WHAT YOU NEED TO DO - Transcribe exactly the line that contains "d in range(NK)" and every line after it through the end of the records, with nothing else.

Source data -
--

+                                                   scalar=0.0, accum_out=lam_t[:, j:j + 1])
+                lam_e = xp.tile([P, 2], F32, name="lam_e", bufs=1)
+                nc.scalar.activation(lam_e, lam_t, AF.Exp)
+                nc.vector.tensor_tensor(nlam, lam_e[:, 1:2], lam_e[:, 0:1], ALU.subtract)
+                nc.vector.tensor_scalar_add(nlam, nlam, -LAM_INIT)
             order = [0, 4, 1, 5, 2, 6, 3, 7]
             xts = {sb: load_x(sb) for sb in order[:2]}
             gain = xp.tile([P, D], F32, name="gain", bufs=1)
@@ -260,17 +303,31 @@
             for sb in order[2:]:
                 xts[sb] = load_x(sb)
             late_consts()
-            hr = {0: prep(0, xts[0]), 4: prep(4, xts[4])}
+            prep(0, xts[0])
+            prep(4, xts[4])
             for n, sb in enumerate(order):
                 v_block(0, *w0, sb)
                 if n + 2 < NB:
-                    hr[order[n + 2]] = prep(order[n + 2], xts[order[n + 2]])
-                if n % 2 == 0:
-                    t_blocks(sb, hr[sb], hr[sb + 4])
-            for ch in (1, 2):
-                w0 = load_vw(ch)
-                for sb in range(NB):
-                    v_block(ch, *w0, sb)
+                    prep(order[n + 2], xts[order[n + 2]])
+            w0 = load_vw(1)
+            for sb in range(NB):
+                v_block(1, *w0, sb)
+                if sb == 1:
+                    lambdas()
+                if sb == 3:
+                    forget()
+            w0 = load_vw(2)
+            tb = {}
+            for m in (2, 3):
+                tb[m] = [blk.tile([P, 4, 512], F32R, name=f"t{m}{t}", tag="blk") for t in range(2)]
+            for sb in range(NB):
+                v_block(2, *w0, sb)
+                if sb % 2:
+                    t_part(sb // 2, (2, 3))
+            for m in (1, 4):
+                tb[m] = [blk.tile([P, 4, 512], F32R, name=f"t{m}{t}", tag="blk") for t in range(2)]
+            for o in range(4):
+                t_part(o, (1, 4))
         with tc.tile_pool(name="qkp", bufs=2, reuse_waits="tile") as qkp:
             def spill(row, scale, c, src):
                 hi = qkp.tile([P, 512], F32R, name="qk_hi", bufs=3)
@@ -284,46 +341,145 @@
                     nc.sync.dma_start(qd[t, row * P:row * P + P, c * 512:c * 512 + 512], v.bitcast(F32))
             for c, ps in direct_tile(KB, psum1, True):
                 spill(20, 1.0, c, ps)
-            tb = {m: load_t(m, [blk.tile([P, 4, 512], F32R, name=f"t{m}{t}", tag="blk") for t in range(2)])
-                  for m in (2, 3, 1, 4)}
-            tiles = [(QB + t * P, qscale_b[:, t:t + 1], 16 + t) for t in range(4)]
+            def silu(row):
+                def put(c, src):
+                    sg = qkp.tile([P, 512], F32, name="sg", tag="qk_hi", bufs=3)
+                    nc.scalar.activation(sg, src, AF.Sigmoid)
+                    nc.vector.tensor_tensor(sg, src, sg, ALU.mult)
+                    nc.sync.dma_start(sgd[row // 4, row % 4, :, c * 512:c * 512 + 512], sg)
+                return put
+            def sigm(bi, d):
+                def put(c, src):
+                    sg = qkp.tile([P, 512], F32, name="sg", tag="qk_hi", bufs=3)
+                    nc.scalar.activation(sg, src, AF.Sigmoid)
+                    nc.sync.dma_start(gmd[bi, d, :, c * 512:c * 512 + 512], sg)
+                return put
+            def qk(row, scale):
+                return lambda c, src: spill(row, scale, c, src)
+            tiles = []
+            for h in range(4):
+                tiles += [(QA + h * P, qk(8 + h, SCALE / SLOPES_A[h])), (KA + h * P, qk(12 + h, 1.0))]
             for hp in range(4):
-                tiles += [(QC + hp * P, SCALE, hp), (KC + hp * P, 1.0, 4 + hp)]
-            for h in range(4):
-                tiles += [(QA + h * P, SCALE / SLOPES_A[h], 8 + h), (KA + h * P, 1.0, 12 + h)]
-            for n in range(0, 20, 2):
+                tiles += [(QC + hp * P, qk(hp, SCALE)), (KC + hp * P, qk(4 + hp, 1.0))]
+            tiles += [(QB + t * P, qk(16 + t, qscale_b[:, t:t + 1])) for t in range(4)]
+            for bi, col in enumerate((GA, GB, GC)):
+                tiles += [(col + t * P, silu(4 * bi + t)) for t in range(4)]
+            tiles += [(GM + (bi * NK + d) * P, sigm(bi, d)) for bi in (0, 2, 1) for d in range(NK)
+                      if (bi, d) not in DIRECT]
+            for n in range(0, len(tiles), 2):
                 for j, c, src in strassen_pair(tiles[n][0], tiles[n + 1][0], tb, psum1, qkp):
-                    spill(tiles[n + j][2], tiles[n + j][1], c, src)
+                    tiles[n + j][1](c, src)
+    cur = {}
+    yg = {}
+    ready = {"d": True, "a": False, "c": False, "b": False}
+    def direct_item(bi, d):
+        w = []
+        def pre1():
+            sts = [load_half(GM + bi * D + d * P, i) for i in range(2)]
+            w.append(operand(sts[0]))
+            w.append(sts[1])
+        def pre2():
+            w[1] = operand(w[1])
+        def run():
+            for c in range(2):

--

YOUR SOLUTION -
+            tiles += [(GM + (bi * NK + d) * P, sigm(bi, d)) for bi in (0, 2, 1) for d in range(NK)
+                      if (bi, d) not in DIRECT]
+            for n in range(0, len(tiles), 2):
                 for j, c, src in strassen_pair(tiles[n][0], tiles[n + 1][0], tb, psum1, qkp):
-                    spill(tiles[n + j][2], tiles[n + j][1], c, src)
+                    tiles[n + j][1](c, src)
+    cur = {}
+    yg = {}
+    ready = {"d": True, "a": False, "c": False, "b": False}
+    def direct_item(bi, d):
+        w = []
+        def pre1():
+            sts = [load_half(GM + bi * D + d * P, i) for i in range(2)]
+            w.append(operand(sts[0]))
+            w.append(sts[1])
+        def pre2():
+            w[1] = operand(w[1])
+        def run():
+            for c in range(2):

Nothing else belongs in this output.